#### Input material ####

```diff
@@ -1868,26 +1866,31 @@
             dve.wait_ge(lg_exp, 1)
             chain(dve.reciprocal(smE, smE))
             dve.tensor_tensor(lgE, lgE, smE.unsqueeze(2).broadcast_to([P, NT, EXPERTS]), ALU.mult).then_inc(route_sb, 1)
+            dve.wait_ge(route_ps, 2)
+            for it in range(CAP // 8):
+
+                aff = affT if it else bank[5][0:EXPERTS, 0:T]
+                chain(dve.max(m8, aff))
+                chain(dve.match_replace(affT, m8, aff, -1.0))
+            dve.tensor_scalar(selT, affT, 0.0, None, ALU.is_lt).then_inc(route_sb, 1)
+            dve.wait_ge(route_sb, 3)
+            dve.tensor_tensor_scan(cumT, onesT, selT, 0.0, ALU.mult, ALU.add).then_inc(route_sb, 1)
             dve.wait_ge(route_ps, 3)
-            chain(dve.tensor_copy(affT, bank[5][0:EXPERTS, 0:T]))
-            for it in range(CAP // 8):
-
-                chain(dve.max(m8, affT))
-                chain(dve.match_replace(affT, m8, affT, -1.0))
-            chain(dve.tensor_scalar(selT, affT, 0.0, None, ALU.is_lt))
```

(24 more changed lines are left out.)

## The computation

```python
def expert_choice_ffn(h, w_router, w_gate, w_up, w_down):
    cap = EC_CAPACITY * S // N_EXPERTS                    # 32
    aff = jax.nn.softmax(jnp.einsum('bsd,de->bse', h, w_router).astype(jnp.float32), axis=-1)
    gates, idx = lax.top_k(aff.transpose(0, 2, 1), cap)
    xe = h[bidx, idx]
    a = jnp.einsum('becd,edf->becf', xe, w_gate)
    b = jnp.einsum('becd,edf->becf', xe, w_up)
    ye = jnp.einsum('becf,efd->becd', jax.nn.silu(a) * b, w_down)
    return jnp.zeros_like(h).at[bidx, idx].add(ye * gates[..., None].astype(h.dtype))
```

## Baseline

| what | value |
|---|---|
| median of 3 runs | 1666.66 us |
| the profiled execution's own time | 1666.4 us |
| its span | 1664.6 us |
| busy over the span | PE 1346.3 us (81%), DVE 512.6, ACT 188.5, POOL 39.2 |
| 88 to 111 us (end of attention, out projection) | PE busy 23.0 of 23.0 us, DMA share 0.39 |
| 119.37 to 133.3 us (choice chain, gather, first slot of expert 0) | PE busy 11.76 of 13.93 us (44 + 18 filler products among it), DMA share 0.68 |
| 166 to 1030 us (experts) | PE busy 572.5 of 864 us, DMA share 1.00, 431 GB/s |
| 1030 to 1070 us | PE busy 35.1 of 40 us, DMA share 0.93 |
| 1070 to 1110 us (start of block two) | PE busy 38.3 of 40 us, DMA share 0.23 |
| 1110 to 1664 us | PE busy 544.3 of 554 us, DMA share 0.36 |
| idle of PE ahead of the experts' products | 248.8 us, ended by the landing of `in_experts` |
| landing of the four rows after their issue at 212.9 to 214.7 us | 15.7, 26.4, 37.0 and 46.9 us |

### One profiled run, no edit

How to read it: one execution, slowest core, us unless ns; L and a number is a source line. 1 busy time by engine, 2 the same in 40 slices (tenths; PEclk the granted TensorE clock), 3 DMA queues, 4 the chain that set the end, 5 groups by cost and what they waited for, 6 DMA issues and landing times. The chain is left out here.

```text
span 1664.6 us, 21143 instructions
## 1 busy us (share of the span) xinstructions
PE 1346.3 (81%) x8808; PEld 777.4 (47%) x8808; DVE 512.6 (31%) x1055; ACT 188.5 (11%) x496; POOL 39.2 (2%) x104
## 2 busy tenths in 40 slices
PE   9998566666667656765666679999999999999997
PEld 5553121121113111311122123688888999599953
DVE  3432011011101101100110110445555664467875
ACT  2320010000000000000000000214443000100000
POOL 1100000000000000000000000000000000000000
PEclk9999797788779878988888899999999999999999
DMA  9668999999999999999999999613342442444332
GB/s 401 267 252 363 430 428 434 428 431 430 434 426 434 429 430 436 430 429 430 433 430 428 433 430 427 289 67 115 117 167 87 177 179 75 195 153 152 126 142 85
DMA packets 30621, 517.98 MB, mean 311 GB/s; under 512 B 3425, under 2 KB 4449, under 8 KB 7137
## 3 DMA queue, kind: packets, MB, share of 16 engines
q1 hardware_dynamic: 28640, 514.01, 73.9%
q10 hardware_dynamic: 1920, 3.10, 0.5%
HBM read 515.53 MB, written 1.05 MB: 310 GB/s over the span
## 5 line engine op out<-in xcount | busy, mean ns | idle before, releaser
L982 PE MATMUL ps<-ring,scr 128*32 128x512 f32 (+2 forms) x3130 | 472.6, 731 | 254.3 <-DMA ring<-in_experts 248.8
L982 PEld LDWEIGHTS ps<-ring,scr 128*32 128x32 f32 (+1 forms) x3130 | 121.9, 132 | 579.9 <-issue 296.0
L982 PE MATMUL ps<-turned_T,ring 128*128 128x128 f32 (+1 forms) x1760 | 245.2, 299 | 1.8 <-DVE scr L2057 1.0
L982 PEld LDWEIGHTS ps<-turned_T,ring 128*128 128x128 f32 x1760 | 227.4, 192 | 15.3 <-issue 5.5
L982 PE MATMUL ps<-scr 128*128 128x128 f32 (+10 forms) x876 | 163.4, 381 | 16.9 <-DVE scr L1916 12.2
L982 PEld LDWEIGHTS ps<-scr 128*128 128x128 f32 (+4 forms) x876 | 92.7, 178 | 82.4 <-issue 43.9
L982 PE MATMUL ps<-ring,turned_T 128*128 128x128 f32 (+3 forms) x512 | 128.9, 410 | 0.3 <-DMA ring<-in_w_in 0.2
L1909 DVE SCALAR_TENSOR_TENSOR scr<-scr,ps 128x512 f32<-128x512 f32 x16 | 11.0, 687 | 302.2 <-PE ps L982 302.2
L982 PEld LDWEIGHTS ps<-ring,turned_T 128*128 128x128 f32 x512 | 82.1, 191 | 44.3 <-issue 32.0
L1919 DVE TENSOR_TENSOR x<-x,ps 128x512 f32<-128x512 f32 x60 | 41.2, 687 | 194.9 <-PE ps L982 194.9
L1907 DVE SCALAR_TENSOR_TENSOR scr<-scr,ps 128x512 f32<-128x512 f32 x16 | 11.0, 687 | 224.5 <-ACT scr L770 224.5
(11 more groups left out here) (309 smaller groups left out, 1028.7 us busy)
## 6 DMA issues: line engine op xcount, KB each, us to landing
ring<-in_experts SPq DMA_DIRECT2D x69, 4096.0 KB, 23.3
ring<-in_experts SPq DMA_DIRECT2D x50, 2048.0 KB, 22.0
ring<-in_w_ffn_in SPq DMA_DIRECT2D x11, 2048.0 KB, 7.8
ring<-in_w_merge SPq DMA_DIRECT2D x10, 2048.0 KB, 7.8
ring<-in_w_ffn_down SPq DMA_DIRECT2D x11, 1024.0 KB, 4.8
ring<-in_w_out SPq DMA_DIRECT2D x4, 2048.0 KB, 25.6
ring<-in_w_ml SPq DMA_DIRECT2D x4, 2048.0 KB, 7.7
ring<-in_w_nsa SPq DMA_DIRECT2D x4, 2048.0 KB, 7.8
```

####

Task details: In the records above, some lines may contain the word "mean"; copy every one of them.

Output below:
DMA packets 30621, 517.98 MB, mean 311 GB/s; under 512 B 3425, under 2 KB 4449, under 8 KB 7137
## 5 line engine op out<-in xcount | busy, mean ns | idle before, releaser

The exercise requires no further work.